## [Task brief]
Report how many lines in the records below contain the word "positions". Give only the number.
[Extracted material Boundary: Start]
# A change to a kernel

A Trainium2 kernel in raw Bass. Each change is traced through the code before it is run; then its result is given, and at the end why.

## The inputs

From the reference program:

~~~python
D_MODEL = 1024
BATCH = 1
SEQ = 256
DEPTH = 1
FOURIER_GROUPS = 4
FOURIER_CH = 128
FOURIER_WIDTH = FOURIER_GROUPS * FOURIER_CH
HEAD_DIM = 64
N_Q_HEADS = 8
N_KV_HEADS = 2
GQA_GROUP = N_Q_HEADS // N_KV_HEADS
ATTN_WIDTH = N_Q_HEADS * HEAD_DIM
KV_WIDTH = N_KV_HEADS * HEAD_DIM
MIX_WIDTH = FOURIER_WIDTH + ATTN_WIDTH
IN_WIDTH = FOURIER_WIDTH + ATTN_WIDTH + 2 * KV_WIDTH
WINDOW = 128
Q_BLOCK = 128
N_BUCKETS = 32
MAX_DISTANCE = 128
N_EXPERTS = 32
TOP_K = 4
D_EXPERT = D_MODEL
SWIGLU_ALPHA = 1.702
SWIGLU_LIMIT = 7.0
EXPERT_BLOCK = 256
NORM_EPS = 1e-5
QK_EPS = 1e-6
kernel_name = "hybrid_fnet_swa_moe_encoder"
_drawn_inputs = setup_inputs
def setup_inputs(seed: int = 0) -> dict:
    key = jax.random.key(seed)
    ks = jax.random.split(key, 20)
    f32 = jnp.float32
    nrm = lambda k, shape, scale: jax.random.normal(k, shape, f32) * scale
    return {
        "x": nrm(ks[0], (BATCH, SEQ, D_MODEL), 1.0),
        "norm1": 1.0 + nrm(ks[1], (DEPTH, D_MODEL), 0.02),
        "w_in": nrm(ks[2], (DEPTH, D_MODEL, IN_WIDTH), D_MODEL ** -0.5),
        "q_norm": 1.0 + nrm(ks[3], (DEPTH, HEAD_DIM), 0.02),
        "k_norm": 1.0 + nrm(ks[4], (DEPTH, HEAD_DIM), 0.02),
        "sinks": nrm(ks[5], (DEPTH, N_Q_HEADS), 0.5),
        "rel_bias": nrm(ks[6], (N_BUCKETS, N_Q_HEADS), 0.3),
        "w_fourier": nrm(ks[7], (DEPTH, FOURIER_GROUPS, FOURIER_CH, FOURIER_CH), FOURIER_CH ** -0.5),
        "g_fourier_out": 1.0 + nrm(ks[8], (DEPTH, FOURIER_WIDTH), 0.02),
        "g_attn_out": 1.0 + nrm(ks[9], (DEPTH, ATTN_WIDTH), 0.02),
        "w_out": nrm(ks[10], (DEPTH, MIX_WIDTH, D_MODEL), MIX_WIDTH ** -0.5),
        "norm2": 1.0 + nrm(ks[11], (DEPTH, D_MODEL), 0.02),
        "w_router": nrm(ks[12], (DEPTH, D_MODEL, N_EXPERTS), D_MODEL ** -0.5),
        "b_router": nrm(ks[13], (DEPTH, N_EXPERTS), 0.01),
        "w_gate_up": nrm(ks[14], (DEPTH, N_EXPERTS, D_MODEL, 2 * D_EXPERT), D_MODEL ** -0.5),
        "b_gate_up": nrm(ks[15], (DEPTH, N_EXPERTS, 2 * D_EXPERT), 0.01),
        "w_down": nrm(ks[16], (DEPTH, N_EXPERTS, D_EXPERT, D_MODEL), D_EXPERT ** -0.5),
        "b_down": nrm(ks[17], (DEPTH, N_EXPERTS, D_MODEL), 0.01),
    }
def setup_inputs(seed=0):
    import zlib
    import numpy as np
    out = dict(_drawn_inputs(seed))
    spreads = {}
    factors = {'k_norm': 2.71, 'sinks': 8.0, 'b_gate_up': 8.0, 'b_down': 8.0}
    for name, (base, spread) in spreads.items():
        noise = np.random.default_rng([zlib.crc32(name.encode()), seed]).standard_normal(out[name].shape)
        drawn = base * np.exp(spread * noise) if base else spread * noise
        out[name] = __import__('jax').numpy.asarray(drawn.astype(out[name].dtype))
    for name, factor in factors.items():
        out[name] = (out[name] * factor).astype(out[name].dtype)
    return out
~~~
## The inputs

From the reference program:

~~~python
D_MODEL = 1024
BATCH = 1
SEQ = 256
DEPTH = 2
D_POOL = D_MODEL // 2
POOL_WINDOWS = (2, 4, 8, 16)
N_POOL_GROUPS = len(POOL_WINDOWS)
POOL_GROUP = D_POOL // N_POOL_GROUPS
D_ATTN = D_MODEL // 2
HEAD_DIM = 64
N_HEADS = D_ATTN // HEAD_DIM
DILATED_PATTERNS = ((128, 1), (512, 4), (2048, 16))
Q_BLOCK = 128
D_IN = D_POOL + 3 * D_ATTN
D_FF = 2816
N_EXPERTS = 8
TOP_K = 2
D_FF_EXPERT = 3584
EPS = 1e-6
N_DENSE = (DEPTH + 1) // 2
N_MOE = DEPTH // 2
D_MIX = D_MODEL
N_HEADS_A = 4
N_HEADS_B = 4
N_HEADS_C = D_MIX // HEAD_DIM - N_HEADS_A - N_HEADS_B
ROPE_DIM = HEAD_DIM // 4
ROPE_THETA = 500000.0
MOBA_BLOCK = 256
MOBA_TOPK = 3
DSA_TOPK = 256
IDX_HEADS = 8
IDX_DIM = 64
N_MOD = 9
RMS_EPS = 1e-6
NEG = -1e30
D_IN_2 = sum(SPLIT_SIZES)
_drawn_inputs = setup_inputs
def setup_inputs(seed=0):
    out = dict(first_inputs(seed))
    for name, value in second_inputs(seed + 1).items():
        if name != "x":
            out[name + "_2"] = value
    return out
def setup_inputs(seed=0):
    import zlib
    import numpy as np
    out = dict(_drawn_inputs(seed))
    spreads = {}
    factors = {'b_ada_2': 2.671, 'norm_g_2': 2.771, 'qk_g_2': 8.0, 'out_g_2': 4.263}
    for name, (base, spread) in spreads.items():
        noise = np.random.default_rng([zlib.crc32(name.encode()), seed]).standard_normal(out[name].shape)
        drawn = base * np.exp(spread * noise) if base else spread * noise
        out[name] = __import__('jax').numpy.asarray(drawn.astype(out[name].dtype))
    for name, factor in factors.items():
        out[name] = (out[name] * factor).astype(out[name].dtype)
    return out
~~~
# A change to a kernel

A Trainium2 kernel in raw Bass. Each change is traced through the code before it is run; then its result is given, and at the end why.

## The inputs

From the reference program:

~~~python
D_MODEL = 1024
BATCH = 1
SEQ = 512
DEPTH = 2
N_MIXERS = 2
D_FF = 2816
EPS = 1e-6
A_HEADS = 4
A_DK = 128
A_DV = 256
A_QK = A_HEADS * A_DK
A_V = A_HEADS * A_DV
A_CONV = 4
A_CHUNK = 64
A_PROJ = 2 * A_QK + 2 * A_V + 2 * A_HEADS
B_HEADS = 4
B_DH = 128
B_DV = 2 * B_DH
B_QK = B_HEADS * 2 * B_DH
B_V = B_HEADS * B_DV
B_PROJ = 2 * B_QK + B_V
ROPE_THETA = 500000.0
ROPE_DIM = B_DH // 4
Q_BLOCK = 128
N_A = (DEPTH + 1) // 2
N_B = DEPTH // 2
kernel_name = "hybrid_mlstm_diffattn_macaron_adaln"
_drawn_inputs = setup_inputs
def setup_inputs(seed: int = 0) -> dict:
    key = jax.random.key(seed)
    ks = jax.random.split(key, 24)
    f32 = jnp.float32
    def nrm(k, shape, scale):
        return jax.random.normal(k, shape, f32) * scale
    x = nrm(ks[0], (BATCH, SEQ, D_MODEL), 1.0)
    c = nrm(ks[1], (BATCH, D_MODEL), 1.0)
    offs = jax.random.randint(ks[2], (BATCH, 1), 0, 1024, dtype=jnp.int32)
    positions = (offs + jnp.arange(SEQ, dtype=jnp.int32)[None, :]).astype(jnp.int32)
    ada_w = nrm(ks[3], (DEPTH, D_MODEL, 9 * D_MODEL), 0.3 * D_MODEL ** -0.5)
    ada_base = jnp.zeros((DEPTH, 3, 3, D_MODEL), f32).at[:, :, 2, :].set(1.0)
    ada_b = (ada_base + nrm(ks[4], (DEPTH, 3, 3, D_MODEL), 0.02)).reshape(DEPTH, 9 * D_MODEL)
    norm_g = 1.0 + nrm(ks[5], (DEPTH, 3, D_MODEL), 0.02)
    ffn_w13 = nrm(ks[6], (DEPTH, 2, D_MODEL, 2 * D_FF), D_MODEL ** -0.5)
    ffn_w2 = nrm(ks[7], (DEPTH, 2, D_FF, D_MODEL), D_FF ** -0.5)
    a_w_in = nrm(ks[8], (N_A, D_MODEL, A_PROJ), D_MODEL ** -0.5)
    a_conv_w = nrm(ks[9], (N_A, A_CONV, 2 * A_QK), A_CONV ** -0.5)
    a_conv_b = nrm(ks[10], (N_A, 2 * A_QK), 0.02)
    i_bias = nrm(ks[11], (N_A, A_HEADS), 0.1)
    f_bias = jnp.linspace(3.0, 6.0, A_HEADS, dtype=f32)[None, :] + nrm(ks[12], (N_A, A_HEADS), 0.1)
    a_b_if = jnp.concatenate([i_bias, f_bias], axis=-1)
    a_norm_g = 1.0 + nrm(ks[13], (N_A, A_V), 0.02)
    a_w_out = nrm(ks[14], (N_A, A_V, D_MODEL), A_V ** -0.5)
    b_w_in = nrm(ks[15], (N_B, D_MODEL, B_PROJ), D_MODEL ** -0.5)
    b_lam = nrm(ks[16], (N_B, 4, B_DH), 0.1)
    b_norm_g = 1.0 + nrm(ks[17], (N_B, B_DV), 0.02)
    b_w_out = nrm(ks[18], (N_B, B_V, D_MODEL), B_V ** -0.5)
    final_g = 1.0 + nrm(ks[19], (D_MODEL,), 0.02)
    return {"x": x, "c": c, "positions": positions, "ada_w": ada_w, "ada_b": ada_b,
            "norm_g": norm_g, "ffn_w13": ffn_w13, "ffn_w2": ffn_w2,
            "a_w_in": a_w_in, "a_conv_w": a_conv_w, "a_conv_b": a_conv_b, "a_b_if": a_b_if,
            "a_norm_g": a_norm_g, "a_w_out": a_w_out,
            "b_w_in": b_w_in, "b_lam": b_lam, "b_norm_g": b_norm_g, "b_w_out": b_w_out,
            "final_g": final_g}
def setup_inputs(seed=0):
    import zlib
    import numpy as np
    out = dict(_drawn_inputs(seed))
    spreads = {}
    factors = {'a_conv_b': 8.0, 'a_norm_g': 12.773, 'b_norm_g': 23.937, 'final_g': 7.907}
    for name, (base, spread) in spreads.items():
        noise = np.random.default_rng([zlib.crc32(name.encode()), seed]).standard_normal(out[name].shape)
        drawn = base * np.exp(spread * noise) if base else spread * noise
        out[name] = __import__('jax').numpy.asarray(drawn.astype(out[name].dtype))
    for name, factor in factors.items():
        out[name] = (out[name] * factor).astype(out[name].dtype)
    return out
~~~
[Extracted material Boundary: End]
## [Solution for this task]
2